━━ Data records

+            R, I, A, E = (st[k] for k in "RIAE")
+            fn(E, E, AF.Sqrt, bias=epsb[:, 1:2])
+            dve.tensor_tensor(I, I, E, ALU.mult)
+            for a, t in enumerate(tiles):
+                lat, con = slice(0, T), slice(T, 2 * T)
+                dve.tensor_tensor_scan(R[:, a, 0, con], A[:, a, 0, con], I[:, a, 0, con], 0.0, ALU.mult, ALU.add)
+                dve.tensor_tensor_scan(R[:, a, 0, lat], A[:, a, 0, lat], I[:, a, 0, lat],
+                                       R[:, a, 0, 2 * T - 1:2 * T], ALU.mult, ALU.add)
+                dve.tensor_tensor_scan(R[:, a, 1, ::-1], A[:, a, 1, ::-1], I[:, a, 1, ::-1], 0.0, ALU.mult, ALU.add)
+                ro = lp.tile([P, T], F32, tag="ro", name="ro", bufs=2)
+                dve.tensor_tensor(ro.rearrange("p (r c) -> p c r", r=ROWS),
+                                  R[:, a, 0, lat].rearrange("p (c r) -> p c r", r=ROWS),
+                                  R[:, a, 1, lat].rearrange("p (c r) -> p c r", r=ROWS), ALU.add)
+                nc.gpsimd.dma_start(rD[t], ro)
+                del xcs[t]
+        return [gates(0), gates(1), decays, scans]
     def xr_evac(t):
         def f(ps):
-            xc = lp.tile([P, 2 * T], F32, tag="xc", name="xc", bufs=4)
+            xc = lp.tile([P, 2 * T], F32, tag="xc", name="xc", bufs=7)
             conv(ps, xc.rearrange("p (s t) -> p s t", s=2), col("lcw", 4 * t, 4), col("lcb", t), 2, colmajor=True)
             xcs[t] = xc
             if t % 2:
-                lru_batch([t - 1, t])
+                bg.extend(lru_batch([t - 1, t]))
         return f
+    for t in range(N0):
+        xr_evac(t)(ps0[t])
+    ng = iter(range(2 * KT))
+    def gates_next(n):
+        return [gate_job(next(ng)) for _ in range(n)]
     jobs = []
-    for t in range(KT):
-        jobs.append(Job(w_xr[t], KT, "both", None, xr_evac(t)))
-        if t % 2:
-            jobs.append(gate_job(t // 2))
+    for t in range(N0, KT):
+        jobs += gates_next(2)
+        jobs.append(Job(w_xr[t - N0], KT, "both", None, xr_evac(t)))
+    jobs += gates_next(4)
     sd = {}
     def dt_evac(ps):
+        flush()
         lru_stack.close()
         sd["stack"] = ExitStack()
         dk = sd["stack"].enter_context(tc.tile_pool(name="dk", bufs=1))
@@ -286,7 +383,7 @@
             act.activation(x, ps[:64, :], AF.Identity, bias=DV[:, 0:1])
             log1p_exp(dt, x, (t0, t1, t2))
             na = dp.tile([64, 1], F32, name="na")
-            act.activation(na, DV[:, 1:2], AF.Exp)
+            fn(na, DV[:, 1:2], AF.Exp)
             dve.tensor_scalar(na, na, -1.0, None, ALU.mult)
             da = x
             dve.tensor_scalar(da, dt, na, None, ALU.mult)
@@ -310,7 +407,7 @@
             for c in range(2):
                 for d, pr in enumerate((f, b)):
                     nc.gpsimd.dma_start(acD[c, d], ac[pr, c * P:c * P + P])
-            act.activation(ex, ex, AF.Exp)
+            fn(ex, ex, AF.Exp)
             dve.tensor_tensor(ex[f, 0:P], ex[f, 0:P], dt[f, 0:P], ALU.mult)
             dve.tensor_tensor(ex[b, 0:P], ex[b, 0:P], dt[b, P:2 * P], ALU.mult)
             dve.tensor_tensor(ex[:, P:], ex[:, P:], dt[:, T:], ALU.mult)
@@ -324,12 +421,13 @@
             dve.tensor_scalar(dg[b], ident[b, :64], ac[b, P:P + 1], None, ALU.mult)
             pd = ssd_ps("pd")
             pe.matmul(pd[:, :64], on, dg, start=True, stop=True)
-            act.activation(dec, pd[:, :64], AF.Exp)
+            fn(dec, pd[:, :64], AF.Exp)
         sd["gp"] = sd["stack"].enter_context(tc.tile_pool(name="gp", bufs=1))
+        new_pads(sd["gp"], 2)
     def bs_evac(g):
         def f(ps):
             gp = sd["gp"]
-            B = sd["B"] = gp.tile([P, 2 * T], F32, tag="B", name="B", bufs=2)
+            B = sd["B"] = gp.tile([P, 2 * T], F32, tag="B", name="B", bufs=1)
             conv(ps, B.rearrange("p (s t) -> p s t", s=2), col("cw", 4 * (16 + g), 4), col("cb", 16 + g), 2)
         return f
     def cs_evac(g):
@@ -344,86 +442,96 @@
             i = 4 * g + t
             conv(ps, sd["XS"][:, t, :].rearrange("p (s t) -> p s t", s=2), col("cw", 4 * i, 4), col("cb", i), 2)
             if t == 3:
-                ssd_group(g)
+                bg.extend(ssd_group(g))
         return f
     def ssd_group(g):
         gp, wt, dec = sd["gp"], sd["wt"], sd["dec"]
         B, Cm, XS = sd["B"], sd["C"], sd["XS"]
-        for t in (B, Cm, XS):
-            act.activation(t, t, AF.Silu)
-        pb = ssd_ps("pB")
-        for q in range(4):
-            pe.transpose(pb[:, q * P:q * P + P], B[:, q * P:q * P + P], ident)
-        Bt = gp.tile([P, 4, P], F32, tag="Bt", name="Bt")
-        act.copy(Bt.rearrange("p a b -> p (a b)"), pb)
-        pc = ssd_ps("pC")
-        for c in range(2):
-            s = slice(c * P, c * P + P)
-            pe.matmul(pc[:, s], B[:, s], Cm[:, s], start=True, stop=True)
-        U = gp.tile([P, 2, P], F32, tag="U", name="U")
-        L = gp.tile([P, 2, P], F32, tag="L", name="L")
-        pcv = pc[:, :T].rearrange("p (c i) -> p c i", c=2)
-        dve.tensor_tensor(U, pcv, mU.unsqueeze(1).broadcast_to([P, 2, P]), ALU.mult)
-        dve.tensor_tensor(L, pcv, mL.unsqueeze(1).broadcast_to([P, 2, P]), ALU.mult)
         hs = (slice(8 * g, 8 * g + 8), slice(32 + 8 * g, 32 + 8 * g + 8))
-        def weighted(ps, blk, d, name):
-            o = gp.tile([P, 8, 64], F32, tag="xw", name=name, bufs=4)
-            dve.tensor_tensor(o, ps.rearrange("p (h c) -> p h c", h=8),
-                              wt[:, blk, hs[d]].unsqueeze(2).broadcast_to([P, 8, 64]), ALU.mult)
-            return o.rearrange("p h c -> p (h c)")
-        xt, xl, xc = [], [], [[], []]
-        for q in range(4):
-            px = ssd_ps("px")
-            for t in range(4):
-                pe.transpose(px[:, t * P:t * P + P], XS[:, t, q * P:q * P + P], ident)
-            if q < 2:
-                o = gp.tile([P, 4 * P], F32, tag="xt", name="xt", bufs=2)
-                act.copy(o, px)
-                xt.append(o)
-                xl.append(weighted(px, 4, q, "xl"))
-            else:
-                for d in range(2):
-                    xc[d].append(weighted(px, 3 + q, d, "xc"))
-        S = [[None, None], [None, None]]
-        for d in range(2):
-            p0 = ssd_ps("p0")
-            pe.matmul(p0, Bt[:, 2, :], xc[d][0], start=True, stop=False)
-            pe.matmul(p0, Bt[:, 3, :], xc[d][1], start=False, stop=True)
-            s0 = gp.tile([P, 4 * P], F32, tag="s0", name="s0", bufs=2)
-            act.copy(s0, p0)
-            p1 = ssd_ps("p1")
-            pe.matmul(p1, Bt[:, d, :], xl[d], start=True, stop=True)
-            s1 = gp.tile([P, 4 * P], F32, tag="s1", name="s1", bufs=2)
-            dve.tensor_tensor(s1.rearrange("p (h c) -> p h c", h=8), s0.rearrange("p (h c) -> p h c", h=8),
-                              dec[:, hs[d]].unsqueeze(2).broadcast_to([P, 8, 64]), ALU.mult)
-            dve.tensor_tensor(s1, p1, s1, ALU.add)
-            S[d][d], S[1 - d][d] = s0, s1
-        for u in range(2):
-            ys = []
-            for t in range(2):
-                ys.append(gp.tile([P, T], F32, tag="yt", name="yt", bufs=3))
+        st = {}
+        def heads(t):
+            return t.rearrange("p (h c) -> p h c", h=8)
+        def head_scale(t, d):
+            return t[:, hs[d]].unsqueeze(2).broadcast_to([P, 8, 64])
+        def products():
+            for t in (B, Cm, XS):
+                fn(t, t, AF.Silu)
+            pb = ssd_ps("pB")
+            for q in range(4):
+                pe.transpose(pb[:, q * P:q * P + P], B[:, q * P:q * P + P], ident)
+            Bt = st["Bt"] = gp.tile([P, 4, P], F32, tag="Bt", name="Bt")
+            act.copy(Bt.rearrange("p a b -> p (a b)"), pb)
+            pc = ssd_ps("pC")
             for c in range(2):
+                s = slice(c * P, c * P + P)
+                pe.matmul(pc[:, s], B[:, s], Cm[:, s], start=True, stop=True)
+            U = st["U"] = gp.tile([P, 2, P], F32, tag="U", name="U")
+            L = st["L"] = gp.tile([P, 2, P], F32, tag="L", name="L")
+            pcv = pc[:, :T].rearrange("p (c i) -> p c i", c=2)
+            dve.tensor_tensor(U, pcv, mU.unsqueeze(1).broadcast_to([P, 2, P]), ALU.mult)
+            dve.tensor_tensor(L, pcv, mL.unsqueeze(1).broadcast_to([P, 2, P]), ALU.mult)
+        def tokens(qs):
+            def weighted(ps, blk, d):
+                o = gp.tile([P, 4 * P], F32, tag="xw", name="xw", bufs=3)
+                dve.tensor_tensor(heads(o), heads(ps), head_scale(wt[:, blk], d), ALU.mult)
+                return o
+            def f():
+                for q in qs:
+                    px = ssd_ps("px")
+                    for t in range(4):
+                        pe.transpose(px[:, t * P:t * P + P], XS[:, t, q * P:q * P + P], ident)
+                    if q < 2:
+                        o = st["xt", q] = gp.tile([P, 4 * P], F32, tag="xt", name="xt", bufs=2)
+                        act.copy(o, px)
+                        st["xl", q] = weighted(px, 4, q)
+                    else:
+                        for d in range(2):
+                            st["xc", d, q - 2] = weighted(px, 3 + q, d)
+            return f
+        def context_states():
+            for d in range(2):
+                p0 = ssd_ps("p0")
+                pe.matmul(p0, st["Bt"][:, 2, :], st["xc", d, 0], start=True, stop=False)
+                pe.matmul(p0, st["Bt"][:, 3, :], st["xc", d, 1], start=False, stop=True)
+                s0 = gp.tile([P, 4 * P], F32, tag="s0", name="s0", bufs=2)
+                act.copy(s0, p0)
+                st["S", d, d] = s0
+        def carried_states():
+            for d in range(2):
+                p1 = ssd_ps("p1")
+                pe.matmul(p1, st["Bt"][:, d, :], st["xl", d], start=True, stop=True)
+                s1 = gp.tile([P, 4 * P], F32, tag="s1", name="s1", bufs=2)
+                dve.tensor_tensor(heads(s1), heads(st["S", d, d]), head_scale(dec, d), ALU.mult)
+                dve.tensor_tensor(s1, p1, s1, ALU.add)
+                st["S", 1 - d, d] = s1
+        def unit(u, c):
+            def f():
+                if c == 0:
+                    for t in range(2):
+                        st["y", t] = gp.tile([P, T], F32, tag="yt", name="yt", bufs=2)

━━━━

*Exercise prompt*
Write out each line above with the word "both".

*Response to this task*
-        jobs.append(Job(w_xr[t], KT, "both", None, xr_evac(t)))
+        jobs.append(Job(w_xr[t - N0], KT, "both", None, xr_evac(t)))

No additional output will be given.